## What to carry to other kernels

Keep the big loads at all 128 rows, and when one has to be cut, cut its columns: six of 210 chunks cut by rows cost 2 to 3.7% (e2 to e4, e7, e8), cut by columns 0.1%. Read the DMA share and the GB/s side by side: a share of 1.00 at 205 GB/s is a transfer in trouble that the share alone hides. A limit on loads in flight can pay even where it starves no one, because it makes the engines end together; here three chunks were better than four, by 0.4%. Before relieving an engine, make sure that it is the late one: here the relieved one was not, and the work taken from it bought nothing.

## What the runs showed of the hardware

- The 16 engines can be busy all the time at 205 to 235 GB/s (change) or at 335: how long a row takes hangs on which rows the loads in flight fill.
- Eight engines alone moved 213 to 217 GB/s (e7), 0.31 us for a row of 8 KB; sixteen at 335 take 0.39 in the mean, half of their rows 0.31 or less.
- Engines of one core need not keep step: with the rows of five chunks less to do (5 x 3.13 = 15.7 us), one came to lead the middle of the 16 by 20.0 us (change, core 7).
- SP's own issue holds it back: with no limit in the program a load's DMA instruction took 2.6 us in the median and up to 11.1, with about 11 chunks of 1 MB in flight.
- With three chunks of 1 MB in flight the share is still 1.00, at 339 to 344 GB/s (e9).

## Problem:
Search the listing for the string "less". Copy each line where it is found.

## Solution to this exercise:
- Eight engines alone moved 213 to 217 GB/s (e7), 0.31 us for a row of 8 KB; sixteen at 335 take 0.39 in the mean, half of their rows 0.31 or less.
- Engines of one core need not keep step: with the rows of five chunks less to do (5 x 3.13 = 15.7 us), one came to lead the middle of the 16 by 20.0 us (change, core 7).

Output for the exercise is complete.